Requirement: Please set down exactly the lines of the listing below from the line containing "These are legal." through the line containing "The version passed", both lines included, leaving out all other lines.

Record excerpts:
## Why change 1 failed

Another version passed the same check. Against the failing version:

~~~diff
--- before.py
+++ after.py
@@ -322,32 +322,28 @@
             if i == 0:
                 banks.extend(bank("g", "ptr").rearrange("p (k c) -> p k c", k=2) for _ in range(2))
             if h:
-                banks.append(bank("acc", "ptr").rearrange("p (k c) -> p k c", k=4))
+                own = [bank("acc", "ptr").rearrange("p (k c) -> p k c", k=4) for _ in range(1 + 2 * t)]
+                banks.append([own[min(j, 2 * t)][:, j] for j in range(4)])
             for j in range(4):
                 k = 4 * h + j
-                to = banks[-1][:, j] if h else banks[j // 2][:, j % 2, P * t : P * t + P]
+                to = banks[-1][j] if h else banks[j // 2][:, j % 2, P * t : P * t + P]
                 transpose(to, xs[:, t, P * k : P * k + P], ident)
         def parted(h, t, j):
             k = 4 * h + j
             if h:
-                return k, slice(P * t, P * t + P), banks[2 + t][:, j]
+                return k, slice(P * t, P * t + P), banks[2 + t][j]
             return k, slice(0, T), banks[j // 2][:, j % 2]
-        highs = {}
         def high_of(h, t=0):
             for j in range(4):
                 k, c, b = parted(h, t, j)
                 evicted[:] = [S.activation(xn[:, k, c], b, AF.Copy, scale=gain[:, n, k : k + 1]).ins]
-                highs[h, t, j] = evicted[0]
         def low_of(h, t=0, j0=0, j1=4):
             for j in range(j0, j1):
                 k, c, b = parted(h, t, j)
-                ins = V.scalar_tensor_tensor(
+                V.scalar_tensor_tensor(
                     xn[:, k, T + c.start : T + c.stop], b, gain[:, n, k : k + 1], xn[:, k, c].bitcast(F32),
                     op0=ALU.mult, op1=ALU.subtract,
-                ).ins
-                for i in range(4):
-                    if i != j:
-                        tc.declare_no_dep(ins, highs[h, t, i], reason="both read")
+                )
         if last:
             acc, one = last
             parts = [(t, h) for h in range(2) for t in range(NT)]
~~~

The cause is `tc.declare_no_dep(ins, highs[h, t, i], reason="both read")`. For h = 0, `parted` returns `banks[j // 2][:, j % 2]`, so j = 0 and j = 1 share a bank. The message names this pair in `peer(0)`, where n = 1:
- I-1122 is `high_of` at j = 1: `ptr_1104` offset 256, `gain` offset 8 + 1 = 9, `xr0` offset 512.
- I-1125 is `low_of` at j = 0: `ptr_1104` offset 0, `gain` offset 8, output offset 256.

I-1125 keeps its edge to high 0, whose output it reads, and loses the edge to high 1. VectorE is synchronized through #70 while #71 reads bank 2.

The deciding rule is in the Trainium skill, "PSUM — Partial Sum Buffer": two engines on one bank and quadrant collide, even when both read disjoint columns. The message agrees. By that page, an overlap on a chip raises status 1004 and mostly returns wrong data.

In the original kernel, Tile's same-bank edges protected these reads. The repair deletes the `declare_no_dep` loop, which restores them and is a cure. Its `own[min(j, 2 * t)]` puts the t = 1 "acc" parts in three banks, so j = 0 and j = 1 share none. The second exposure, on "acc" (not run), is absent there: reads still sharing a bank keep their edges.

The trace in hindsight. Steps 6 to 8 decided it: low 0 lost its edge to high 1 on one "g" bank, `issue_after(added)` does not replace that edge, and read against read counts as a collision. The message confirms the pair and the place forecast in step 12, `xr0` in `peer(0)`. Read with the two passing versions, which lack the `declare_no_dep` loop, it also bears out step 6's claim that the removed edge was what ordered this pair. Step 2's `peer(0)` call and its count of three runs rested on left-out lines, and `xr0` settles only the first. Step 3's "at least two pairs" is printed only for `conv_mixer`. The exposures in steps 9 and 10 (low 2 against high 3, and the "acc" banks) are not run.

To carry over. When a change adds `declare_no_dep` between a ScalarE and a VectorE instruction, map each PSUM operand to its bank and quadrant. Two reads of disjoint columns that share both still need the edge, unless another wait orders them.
--
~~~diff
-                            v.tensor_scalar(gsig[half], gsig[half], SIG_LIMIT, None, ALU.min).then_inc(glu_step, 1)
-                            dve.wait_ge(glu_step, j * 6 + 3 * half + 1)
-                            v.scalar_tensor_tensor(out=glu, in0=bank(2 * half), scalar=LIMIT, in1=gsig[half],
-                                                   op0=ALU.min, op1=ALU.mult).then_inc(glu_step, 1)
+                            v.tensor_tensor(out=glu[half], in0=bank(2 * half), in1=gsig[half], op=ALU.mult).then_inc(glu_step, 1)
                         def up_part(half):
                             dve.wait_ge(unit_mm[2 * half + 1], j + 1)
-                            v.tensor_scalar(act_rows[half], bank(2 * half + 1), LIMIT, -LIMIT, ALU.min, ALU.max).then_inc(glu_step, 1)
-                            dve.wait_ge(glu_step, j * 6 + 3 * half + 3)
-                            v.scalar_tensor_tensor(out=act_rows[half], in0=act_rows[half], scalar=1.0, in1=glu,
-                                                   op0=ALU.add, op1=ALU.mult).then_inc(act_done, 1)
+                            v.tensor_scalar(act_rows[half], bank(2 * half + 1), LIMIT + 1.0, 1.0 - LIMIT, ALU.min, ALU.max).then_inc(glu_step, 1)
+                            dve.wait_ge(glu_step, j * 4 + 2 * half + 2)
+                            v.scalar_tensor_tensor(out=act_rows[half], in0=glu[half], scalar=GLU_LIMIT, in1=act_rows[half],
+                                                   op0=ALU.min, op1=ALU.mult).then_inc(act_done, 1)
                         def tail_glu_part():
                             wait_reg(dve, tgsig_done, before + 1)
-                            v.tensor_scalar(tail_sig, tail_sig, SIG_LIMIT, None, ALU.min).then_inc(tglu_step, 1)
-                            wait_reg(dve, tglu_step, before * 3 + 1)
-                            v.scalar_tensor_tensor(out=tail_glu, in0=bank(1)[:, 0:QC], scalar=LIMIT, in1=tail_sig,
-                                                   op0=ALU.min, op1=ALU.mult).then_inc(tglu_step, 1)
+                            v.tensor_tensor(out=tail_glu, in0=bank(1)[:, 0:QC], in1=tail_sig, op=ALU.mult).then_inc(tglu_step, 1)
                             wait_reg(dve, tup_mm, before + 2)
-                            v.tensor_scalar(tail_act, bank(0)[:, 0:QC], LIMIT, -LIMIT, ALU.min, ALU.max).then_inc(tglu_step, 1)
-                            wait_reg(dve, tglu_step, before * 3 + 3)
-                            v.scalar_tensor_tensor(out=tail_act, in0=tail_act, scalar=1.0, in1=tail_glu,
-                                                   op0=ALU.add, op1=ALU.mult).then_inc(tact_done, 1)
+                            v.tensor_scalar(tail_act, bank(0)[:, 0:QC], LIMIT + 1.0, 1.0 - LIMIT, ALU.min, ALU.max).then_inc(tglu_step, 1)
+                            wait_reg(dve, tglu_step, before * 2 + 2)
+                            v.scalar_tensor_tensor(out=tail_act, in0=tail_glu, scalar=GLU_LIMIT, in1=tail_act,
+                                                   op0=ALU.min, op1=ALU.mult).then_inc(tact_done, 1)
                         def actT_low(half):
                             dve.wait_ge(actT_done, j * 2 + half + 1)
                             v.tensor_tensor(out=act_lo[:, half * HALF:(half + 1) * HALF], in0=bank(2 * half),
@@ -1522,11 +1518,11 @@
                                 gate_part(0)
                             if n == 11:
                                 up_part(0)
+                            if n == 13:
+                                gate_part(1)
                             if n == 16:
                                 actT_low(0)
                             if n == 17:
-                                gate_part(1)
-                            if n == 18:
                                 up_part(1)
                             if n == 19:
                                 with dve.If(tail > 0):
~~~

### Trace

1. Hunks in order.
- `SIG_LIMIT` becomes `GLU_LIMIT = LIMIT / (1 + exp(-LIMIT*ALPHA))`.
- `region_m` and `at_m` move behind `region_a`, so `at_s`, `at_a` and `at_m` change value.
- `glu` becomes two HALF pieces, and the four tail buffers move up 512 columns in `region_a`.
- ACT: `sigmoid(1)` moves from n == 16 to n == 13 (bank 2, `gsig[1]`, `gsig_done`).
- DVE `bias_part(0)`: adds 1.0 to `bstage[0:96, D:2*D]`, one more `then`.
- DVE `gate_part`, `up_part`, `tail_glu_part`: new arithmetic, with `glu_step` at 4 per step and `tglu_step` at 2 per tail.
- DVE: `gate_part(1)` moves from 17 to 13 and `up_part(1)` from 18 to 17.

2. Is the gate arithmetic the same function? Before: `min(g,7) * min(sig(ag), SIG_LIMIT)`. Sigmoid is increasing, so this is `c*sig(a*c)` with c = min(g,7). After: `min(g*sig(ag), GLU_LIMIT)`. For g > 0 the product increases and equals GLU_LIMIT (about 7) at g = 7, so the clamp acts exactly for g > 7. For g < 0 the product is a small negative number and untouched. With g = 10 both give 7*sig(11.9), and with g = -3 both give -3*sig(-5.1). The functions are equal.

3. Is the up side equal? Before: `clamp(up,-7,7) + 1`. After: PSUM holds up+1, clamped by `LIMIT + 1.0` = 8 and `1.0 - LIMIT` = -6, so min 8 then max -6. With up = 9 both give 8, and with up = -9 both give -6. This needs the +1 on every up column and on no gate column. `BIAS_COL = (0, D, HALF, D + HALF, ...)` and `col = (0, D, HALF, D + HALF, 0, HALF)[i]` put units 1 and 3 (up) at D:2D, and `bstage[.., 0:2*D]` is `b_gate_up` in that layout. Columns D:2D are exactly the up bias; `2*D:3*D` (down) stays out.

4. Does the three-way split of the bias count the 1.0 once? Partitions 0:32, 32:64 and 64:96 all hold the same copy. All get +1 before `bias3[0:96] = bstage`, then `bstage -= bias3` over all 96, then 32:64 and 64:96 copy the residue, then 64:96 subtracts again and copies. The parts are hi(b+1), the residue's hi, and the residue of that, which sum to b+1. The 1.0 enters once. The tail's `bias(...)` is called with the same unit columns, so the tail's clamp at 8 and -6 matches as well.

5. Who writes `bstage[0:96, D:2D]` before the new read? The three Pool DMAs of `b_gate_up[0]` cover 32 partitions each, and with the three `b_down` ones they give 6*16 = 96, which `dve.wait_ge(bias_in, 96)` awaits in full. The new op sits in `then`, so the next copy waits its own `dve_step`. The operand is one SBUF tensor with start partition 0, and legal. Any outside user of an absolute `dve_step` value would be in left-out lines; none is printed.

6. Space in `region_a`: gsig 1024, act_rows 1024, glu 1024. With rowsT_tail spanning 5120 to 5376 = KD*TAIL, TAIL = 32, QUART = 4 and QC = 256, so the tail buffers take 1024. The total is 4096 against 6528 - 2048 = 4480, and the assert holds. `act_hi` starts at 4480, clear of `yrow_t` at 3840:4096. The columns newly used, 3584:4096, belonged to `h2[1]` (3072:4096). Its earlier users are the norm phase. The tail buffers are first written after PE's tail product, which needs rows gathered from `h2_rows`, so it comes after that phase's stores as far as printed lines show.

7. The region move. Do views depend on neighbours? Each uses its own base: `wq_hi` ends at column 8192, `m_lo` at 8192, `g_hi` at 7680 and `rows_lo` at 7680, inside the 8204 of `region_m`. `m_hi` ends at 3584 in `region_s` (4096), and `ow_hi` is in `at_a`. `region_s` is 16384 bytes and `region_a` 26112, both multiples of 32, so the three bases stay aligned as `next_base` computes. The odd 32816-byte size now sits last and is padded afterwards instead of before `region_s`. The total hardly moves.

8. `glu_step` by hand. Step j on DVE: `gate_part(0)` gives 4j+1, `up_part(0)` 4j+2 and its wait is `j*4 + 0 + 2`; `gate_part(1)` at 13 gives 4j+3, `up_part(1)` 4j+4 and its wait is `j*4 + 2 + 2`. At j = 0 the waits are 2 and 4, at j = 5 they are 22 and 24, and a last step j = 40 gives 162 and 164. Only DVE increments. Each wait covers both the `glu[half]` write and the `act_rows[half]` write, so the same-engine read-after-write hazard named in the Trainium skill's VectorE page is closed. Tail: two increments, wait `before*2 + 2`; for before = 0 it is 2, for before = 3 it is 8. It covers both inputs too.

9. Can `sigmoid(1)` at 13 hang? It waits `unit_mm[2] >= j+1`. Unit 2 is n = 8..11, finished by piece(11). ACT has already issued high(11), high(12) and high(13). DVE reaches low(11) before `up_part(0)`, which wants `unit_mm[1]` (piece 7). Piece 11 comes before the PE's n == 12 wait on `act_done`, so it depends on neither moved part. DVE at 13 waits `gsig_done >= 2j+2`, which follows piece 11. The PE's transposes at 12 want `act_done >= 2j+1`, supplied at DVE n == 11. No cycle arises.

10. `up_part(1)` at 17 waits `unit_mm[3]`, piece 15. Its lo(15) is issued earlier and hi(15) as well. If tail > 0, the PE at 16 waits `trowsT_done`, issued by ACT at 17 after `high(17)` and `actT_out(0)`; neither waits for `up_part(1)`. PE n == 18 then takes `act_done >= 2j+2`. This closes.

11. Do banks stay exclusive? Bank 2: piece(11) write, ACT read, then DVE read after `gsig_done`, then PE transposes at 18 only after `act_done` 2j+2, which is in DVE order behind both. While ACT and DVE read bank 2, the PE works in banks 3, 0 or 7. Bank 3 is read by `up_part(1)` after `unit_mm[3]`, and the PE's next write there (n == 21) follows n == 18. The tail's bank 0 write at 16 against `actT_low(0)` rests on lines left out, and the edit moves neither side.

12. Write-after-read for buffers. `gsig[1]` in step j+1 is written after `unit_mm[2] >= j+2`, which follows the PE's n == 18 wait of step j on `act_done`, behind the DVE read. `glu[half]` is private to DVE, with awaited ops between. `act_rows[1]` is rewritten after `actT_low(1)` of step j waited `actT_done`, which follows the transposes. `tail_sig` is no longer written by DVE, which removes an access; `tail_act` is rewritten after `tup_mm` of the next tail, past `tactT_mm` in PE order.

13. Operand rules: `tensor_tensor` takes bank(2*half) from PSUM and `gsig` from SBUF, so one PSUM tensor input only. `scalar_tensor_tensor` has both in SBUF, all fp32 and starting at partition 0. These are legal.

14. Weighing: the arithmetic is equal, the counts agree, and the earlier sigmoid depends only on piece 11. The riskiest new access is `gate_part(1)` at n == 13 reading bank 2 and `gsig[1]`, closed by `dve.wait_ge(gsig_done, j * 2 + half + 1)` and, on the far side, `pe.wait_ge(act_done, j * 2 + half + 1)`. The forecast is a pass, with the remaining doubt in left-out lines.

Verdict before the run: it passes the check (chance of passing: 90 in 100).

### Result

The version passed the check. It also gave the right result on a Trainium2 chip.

Exercise response:
13. Operand rules: `tensor_tensor` takes bank(2*half) from PSUM and `gsig` from SBUF, so one PSUM tensor input only. `scalar_tensor_tensor` has both in SBUF, all fp32 and starting at partition 0. These are legal.

14. Weighing: the arithmetic is equal, the counts agree, and the earlier sigmoid depends only on piece 11. The riskiest new access is `gate_part(1)` at n == 13 reading bank 2 and `gsig[1]`, closed by `dve.wait_ge(gsig_done, j * 2 + half + 1)` and, on the far side, `pe.wait_ge(act_done, j * 2 + half + 1)`. The forecast is a pass, with the remaining doubt in left-out lines.

Verdict before the run: it passes the check (chance of passing: 90 in 100).

### Result

The version passed the check. It also gave the right result on a Trainium2 chip.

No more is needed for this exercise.